Only lines containing the string "sret" belong in the answer; copy all of them from the entries.
--------------------------------
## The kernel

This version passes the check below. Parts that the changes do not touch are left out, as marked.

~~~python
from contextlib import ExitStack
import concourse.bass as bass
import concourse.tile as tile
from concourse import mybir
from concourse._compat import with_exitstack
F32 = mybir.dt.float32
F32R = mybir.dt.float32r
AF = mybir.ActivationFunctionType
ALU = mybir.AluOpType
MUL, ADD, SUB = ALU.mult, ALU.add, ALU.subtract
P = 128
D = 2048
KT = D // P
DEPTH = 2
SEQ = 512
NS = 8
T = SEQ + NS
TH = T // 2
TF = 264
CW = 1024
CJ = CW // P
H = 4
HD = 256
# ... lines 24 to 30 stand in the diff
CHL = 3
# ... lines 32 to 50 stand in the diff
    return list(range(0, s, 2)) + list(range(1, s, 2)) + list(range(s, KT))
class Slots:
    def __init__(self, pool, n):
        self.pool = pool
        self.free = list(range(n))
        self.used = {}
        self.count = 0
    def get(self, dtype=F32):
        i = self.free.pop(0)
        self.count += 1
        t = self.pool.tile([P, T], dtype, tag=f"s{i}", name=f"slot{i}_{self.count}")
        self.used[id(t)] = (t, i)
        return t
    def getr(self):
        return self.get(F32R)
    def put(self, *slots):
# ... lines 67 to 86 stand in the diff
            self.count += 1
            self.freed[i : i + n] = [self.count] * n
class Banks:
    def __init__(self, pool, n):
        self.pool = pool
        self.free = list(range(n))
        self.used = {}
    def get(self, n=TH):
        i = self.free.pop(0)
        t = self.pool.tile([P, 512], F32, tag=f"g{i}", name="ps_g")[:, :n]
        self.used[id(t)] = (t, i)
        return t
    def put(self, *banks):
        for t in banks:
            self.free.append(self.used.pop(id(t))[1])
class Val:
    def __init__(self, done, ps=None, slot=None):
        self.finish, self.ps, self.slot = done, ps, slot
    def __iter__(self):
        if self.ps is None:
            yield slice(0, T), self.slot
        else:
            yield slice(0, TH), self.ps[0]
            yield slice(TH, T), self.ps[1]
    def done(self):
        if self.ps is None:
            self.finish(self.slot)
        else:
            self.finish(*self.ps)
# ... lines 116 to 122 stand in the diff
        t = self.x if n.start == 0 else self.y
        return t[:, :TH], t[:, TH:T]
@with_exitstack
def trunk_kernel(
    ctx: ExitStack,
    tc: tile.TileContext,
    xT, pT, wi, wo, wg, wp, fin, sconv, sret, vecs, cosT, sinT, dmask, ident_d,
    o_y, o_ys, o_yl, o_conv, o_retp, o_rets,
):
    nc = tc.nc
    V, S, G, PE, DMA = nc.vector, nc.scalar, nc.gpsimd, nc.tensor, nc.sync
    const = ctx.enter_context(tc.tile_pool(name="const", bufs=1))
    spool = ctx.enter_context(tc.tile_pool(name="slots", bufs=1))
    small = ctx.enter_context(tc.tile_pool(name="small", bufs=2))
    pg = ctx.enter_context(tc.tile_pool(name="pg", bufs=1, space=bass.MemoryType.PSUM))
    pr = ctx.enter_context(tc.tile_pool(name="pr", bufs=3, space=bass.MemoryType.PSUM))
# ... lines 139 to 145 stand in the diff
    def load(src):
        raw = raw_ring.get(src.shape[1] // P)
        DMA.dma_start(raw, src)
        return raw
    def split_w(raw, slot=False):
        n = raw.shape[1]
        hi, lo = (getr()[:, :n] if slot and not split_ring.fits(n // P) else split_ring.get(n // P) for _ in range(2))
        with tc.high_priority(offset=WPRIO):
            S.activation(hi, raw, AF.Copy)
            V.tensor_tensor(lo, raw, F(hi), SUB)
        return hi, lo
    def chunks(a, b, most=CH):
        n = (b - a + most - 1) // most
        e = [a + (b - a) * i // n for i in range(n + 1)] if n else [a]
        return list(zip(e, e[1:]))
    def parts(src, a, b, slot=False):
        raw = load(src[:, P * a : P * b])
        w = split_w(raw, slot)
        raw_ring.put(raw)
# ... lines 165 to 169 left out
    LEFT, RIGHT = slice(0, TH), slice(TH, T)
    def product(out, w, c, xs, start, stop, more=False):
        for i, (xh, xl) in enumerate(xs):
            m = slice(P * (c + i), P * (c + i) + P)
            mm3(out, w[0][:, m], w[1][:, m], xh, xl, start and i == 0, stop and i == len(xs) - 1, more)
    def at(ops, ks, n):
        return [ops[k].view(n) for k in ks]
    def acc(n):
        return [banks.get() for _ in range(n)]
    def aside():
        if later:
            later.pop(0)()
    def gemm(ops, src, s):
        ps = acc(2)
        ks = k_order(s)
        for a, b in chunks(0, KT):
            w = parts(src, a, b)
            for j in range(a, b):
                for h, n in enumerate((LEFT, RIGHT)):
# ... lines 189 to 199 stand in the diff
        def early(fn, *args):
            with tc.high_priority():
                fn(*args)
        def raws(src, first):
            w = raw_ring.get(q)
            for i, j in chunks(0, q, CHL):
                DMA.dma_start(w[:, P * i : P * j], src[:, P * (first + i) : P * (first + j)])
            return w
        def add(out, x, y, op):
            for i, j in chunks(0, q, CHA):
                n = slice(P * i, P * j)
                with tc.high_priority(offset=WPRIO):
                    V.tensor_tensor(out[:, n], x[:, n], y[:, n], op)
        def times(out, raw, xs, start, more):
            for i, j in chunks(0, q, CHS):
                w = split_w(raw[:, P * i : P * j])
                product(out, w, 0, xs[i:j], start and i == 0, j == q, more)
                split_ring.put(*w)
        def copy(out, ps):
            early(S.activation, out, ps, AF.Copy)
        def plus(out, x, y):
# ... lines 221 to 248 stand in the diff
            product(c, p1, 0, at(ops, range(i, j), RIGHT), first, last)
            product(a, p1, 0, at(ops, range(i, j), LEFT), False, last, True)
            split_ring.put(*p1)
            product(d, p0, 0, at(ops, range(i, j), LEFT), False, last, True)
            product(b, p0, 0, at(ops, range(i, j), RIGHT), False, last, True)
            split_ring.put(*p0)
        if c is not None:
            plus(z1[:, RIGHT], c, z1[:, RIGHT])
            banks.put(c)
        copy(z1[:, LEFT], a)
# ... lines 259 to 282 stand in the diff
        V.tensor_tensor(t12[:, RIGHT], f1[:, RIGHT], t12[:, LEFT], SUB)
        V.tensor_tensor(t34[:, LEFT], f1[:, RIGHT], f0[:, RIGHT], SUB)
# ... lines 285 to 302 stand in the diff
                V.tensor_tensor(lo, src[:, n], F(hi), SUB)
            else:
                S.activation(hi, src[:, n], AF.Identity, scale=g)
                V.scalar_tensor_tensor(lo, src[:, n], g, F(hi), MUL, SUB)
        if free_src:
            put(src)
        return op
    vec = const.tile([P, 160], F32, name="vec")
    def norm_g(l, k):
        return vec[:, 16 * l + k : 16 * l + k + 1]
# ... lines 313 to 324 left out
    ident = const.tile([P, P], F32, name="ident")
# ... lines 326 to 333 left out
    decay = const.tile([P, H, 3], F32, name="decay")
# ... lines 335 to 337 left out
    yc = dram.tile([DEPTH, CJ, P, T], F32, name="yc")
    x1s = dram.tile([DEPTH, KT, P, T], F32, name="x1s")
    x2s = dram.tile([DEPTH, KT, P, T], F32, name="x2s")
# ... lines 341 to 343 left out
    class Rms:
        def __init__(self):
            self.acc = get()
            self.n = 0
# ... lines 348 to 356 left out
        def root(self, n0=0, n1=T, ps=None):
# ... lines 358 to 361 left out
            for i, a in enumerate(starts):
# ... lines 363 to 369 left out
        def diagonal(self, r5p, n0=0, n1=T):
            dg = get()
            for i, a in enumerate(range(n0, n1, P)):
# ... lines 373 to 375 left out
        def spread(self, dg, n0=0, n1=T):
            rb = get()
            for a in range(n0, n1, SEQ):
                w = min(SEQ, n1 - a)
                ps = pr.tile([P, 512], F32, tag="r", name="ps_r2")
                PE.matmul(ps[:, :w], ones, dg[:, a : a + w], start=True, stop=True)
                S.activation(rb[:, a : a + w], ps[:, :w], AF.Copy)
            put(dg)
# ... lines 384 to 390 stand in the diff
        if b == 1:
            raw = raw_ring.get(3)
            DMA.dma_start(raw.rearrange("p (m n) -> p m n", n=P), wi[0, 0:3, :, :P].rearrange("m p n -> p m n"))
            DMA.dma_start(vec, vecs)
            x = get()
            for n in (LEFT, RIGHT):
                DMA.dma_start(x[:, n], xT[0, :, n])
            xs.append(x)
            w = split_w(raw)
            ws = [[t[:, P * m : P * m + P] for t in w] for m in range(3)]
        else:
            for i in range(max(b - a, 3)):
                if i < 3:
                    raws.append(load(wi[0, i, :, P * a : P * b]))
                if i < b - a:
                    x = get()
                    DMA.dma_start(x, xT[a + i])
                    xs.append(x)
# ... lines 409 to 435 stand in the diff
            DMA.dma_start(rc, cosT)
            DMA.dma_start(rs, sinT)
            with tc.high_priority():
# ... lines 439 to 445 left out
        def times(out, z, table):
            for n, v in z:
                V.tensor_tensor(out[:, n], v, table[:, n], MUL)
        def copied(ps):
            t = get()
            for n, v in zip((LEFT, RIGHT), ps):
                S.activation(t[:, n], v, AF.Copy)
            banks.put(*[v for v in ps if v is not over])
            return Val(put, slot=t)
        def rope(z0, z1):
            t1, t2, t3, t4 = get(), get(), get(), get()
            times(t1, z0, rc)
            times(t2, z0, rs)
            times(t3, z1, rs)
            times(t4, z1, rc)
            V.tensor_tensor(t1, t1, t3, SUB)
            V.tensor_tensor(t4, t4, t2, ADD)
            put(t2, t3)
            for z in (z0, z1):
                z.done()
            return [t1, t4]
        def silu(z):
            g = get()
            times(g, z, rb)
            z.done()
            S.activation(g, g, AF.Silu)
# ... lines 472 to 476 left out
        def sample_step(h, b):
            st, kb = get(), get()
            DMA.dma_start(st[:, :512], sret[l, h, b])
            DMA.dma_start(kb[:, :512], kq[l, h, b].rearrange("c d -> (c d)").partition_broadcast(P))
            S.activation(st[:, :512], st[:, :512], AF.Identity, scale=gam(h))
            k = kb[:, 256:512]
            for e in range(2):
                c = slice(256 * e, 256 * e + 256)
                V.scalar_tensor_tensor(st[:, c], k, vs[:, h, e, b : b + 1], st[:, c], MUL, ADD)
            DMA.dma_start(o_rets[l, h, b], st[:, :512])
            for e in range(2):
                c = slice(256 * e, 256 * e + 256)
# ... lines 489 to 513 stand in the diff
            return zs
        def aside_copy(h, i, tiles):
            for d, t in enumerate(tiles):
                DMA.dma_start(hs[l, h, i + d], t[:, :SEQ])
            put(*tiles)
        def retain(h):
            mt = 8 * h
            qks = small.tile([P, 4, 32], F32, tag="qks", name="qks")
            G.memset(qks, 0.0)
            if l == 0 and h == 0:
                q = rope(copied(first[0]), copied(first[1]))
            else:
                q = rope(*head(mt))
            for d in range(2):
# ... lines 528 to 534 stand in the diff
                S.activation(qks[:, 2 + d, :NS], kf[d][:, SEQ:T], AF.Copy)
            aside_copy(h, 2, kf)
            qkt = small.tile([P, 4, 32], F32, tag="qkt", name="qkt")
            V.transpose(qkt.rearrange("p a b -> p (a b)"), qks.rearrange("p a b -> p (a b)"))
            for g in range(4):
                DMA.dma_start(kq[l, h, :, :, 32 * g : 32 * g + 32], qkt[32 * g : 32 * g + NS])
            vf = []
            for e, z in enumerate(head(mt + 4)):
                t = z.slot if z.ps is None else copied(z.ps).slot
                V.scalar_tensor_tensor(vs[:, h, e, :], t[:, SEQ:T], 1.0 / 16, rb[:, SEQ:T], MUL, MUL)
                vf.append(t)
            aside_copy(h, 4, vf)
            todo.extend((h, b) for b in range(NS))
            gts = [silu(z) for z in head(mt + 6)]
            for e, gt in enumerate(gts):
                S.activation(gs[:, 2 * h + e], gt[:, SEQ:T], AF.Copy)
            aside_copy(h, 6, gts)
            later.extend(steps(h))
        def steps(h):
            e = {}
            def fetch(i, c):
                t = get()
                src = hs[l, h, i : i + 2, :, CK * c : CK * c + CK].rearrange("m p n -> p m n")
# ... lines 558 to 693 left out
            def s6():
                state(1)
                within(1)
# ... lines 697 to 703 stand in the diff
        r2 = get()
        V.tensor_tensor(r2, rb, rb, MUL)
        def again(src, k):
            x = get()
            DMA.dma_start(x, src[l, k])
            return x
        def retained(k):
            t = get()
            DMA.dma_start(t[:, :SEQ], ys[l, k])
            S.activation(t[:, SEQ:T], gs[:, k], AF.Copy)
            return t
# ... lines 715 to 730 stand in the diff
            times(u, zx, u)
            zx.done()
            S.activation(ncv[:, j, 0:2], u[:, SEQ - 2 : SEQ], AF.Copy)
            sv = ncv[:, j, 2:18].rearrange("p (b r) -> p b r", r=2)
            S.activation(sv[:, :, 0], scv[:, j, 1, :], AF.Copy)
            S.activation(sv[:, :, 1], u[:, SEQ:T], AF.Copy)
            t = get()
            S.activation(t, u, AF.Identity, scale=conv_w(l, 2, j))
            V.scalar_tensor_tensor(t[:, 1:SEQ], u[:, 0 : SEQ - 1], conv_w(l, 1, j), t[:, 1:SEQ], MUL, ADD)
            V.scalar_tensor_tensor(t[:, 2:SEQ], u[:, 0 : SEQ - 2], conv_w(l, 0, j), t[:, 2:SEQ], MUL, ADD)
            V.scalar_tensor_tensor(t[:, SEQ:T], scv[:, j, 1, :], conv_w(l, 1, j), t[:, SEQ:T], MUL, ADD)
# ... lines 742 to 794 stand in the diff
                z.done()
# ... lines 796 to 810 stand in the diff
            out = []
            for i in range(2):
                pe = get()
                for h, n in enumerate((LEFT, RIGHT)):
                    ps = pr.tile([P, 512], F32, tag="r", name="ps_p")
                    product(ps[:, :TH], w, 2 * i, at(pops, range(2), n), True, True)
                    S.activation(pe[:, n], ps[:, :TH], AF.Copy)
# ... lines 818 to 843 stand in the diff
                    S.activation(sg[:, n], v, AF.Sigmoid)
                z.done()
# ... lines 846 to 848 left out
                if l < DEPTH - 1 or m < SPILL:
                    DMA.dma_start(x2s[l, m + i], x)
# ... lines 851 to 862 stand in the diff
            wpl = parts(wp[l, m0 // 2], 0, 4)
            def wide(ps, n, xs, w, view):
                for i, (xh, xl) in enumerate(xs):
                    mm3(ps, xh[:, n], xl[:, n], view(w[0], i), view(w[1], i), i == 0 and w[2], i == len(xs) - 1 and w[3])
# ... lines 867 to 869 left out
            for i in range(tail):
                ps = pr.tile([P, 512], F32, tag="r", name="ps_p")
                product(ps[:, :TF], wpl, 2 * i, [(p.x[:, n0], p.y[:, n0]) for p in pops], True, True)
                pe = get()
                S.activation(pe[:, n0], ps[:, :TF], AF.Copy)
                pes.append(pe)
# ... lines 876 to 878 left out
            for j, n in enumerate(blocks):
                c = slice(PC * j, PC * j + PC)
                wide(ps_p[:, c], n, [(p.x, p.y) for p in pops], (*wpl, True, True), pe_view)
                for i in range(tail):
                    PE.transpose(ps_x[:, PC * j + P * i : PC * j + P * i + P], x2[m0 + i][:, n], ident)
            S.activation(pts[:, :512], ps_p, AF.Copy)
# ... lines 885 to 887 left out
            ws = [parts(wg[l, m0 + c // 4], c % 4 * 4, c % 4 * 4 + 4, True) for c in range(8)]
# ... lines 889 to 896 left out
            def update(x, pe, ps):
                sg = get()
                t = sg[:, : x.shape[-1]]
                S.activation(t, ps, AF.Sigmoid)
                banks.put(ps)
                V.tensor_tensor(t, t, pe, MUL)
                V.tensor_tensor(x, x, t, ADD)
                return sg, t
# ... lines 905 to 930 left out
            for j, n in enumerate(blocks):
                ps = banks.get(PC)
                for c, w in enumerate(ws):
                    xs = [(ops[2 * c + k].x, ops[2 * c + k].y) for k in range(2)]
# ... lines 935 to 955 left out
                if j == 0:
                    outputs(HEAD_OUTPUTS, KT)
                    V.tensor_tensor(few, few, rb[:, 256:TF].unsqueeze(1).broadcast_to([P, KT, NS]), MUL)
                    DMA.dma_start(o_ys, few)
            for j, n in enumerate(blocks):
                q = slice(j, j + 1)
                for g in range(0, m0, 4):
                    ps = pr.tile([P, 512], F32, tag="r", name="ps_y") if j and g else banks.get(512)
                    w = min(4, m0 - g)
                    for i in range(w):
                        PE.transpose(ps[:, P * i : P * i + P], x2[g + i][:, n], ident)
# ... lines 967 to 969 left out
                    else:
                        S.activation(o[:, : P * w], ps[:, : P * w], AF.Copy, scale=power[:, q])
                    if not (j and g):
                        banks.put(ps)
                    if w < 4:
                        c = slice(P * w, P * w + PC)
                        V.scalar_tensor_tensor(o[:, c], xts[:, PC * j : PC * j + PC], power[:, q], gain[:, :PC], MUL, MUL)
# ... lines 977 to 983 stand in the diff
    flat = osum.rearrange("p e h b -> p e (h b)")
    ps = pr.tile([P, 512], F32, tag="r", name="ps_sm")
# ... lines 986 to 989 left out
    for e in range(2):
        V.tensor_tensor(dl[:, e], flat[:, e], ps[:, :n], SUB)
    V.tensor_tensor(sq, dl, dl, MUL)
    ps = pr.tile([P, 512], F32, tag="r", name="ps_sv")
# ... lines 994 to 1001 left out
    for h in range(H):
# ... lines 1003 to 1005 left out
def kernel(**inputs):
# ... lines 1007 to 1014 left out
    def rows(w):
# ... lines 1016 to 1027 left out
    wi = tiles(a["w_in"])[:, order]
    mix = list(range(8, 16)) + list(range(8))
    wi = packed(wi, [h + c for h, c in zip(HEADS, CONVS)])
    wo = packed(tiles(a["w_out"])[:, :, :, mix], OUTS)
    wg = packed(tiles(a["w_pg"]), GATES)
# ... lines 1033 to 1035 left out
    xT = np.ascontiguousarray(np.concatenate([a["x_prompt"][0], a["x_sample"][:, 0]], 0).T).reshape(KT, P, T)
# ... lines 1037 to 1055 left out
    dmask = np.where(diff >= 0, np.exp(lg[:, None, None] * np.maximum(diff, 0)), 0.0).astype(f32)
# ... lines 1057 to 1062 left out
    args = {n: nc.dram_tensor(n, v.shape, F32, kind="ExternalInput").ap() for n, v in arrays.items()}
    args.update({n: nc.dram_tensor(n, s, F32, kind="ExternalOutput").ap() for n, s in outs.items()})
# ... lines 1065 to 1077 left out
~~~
--------------------------------
# Result below:
    xT, pT, wi, wo, wg, wp, fin, sconv, sret, vecs, cosT, sinT, dmask, ident_d,
            DMA.dma_start(st[:, :512], sret[l, h, b])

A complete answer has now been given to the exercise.